From the data below, set down exactly the lines between the one holding "NA_HEADS = NA_WIDTH // NA_HEAD_DIM" and the one holding "D_MIX, D_MODEL), D_MIX", inclusive, and no others.
################
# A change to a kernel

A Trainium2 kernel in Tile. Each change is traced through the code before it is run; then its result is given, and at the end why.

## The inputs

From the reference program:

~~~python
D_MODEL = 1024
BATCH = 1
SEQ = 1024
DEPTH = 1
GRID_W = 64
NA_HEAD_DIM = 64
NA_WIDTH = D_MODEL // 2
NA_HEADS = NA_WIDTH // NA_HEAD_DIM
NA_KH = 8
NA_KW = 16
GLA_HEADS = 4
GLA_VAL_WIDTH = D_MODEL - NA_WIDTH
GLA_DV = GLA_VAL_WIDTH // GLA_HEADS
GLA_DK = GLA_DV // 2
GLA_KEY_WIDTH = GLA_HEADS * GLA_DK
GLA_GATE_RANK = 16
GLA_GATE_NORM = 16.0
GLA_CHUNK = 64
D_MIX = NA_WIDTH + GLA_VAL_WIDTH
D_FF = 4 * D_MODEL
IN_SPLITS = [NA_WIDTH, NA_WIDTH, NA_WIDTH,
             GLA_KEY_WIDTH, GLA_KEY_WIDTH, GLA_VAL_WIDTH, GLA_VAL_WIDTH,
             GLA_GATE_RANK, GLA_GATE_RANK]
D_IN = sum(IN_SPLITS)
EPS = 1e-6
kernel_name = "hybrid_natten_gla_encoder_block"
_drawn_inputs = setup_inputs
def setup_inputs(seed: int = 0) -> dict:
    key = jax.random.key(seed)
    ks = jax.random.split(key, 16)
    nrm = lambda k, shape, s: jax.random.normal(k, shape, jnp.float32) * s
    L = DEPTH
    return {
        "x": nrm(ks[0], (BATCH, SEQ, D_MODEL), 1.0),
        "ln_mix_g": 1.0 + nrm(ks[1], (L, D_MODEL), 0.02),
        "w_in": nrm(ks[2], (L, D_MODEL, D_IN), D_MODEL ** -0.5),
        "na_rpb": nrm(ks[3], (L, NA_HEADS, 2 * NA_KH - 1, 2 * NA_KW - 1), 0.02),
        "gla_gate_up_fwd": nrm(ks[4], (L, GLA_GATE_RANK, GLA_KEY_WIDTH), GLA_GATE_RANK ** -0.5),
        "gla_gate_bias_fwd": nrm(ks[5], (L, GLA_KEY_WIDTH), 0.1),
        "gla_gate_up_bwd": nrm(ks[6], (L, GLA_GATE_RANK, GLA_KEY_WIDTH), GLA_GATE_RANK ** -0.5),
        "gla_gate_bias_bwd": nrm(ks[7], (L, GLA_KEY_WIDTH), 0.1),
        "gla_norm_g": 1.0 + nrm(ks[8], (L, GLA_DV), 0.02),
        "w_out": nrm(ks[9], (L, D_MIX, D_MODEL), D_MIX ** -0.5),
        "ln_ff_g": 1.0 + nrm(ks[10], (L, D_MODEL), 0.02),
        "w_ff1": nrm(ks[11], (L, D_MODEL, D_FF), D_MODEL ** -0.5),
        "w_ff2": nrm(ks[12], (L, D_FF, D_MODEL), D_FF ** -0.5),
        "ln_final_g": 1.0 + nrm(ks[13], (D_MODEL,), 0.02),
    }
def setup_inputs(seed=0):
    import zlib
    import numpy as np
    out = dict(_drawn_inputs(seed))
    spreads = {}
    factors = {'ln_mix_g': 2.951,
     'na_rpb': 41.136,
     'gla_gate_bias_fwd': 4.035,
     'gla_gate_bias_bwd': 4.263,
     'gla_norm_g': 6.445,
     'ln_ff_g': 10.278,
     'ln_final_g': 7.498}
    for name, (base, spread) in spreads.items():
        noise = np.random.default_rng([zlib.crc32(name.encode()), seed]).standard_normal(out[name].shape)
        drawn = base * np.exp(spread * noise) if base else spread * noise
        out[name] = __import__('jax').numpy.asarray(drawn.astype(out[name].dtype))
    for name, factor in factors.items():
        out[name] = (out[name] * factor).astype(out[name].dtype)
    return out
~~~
################
### ANSWER
NA_HEADS = NA_WIDTH // NA_HEAD_DIM
NA_KH = 8
NA_KW = 16
GLA_HEADS = 4
GLA_VAL_WIDTH = D_MODEL - NA_WIDTH
GLA_DV = GLA_VAL_WIDTH // GLA_HEADS
GLA_DK = GLA_DV // 2
GLA_KEY_WIDTH = GLA_HEADS * GLA_DK
GLA_GATE_RANK = 16
GLA_GATE_NORM = 16.0
GLA_CHUNK = 64
D_MIX = NA_WIDTH + GLA_VAL_WIDTH
D_FF = 4 * D_MODEL
IN_SPLITS = [NA_WIDTH, NA_WIDTH, NA_WIDTH,
             GLA_KEY_WIDTH, GLA_KEY_WIDTH, GLA_VAL_WIDTH, GLA_VAL_WIDTH,
             GLA_GATE_RANK, GLA_GATE_RANK]
D_IN = sum(IN_SPLITS)
EPS = 1e-6
kernel_name = "hybrid_natten_gla_encoder_block"
_drawn_inputs = setup_inputs
def setup_inputs(seed: int = 0) -> dict:
    key = jax.random.key(seed)
    ks = jax.random.split(key, 16)
    nrm = lambda k, shape, s: jax.random.normal(k, shape, jnp.float32) * s
    L = DEPTH
    return {
        "x": nrm(ks[0], (BATCH, SEQ, D_MODEL), 1.0),
        "ln_mix_g": 1.0 + nrm(ks[1], (L, D_MODEL), 0.02),
        "w_in": nrm(ks[2], (L, D_MODEL, D_IN), D_MODEL ** -0.5),
        "na_rpb": nrm(ks[3], (L, NA_HEADS, 2 * NA_KH - 1, 2 * NA_KW - 1), 0.02),
        "gla_gate_up_fwd": nrm(ks[4], (L, GLA_GATE_RANK, GLA_KEY_WIDTH), GLA_GATE_RANK ** -0.5),
        "gla_gate_bias_fwd": nrm(ks[5], (L, GLA_KEY_WIDTH), 0.1),
        "gla_gate_up_bwd": nrm(ks[6], (L, GLA_GATE_RANK, GLA_KEY_WIDTH), GLA_GATE_RANK ** -0.5),
        "gla_gate_bias_bwd": nrm(ks[7], (L, GLA_KEY_WIDTH), 0.1),
        "gla_norm_g": 1.0 + nrm(ks[8], (L, GLA_DV), 0.02),
        "w_out": nrm(ks[9], (L, D_MIX, D_MODEL), D_MIX ** -0.5),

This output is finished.